## Your instructions
You are to retype all of the data exactly as it appears.

□ □ □ □ □

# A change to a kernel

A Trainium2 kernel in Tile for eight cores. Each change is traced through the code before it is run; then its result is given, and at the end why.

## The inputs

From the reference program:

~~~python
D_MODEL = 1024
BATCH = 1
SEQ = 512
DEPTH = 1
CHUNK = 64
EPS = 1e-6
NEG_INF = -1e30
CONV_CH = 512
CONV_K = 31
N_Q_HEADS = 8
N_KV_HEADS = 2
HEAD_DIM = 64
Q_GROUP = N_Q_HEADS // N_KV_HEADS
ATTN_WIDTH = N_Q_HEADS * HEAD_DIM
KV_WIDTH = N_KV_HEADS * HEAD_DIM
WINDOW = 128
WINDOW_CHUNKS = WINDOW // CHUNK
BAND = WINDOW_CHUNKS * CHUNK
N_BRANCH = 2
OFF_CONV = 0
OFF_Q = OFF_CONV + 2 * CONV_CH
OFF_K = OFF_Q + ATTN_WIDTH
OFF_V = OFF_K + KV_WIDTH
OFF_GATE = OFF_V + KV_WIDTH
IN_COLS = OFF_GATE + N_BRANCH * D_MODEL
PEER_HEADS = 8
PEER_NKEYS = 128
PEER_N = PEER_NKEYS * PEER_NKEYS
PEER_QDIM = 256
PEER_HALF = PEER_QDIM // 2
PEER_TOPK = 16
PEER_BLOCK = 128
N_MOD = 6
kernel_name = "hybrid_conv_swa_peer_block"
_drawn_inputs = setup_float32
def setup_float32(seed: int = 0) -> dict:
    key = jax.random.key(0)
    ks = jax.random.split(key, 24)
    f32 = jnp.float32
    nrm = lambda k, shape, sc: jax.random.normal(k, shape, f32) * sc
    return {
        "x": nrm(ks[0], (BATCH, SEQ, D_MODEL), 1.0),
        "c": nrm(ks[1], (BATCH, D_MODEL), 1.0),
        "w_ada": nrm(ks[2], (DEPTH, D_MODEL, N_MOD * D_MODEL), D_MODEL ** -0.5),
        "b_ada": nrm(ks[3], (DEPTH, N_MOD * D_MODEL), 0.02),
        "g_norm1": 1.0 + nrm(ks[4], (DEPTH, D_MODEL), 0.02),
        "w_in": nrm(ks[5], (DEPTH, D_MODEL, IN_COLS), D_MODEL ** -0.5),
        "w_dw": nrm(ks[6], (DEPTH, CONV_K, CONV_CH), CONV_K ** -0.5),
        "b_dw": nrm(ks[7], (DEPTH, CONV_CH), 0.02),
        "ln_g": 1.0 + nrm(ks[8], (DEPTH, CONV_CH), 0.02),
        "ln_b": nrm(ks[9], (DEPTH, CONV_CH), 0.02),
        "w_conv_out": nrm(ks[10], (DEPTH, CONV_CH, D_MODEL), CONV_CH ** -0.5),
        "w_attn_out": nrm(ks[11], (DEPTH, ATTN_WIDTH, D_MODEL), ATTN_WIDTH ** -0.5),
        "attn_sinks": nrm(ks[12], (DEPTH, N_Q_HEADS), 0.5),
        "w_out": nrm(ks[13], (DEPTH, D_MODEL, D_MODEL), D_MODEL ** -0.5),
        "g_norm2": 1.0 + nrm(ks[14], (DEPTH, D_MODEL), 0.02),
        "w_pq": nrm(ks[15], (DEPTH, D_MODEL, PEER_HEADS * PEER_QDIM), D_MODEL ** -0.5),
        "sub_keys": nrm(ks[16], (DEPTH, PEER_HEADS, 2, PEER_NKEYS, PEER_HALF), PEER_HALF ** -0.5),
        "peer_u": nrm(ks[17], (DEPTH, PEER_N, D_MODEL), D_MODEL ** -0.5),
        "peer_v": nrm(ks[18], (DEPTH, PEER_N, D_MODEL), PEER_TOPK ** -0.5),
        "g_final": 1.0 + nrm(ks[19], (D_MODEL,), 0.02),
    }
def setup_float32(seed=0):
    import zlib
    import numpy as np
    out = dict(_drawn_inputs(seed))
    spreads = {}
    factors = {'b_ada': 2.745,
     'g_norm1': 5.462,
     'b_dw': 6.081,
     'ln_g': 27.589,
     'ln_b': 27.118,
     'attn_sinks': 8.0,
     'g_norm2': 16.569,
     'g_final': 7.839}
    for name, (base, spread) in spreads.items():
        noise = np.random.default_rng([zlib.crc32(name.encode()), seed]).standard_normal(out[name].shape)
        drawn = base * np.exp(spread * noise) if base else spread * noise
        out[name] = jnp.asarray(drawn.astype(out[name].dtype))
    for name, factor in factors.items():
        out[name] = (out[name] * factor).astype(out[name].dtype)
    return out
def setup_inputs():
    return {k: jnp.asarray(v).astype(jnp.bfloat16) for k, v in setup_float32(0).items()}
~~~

□ □ □ □ □

## Output for this task
# A change to a kernel

A Trainium2 kernel in Tile for eight cores. Each change is traced through the code before it is run; then its result is given, and at the end why.

## The inputs

From the reference program:

~~~python
D_MODEL = 1024
BATCH = 1
SEQ = 512
DEPTH = 1
CHUNK = 64
EPS = 1e-6
NEG_INF = -1e30
CONV_CH = 512
CONV_K = 31
N_Q_HEADS = 8
N_KV_HEADS = 2
HEAD_DIM = 64
Q_GROUP = N_Q_HEADS // N_KV_HEADS
ATTN_WIDTH = N_Q_HEADS * HEAD_DIM
KV_WIDTH = N_KV_HEADS * HEAD_DIM
WINDOW = 128
WINDOW_CHUNKS = WINDOW // CHUNK
BAND = WINDOW_CHUNKS * CHUNK
N_BRANCH = 2
OFF_CONV = 0
OFF_Q = OFF_CONV + 2 * CONV_CH
OFF_K = OFF_Q + ATTN_WIDTH
OFF_V = OFF_K + KV_WIDTH
OFF_GATE = OFF_V + KV_WIDTH
IN_COLS = OFF_GATE + N_BRANCH * D_MODEL
PEER_HEADS = 8
PEER_NKEYS = 128
PEER_N = PEER_NKEYS * PEER_NKEYS
PEER_QDIM = 256
PEER_HALF = PEER_QDIM // 2
PEER_TOPK = 16
PEER_BLOCK = 128
N_MOD = 6
kernel_name = "hybrid_conv_swa_peer_block"
_drawn_inputs = setup_float32
def setup_float32(seed: int = 0) -> dict:
    key = jax.random.key(0)
    ks = jax.random.split(key, 24)
    f32 = jnp.float32
    nrm = lambda k, shape, sc: jax.random.normal(k, shape, f32) * sc
    return {
        "x": nrm(ks[0], (BATCH, SEQ, D_MODEL), 1.0),
        "c": nrm(ks[1], (BATCH, D_MODEL), 1.0),
        "w_ada": nrm(ks[2], (DEPTH, D_MODEL, N_MOD * D_MODEL), D_MODEL ** -0.5),
        "b_ada": nrm(ks[3], (DEPTH, N_MOD * D_MODEL), 0.02),
        "g_norm1": 1.0 + nrm(ks[4], (DEPTH, D_MODEL), 0.02),
        "w_in": nrm(ks[5], (DEPTH, D_MODEL, IN_COLS), D_MODEL ** -0.5),
        "w_dw": nrm(ks[6], (DEPTH, CONV_K, CONV_CH), CONV_K ** -0.5),
        "b_dw": nrm(ks[7], (DEPTH, CONV_CH), 0.02),
        "ln_g": 1.0 + nrm(ks[8], (DEPTH, CONV_CH), 0.02),
        "ln_b": nrm(ks[9], (DEPTH, CONV_CH), 0.02),
        "w_conv_out": nrm(ks[10], (DEPTH, CONV_CH, D_MODEL), CONV_CH ** -0.5),
        "w_attn_out": nrm(ks[11], (DEPTH, ATTN_WIDTH, D_MODEL), ATTN_WIDTH ** -0.5),
        "attn_sinks": nrm(ks[12], (DEPTH, N_Q_HEADS), 0.5),
        "w_out": nrm(ks[13], (DEPTH, D_MODEL, D_MODEL), D_MODEL ** -0.5),
        "g_norm2": 1.0 + nrm(ks[14], (DEPTH, D_MODEL), 0.02),
        "w_pq": nrm(ks[15], (DEPTH, D_MODEL, PEER_HEADS * PEER_QDIM), D_MODEL ** -0.5),
        "sub_keys": nrm(ks[16], (DEPTH, PEER_HEADS, 2, PEER_NKEYS, PEER_HALF), PEER_HALF ** -0.5),
        "peer_u": nrm(ks[17], (DEPTH, PEER_N, D_MODEL), D_MODEL ** -0.5),
        "peer_v": nrm(ks[18], (DEPTH, PEER_N, D_MODEL), PEER_TOPK ** -0.5),
        "g_final": 1.0 + nrm(ks[19], (D_MODEL,), 0.02),
    }
def setup_float32(seed=0):
    import zlib
    import numpy as np
    out = dict(_drawn_inputs(seed))
    spreads = {}
    factors = {'b_ada': 2.745,
     'g_norm1': 5.462,
     'b_dw': 6.081,
     'ln_g': 27.589,
     'ln_b': 27.118,
     'attn_sinks': 8.0,
     'g_norm2': 16.569,
     'g_final': 7.839}
    for name, (base, spread) in spreads.items():
        noise = np.random.default_rng([zlib.crc32(name.encode()), seed]).standard_normal(out[name].shape)
        drawn = base * np.exp(spread * noise) if base else spread * noise
        out[name] = jnp.asarray(drawn.astype(out[name].dtype))
    for name, factor in factors.items():
        out[name] = (out[name] * factor).astype(out[name].dtype)
    return out
def setup_inputs():
    return {k: jnp.asarray(v).astype(jnp.bfloat16) for k, v in setup_float32(0).items()}
~~~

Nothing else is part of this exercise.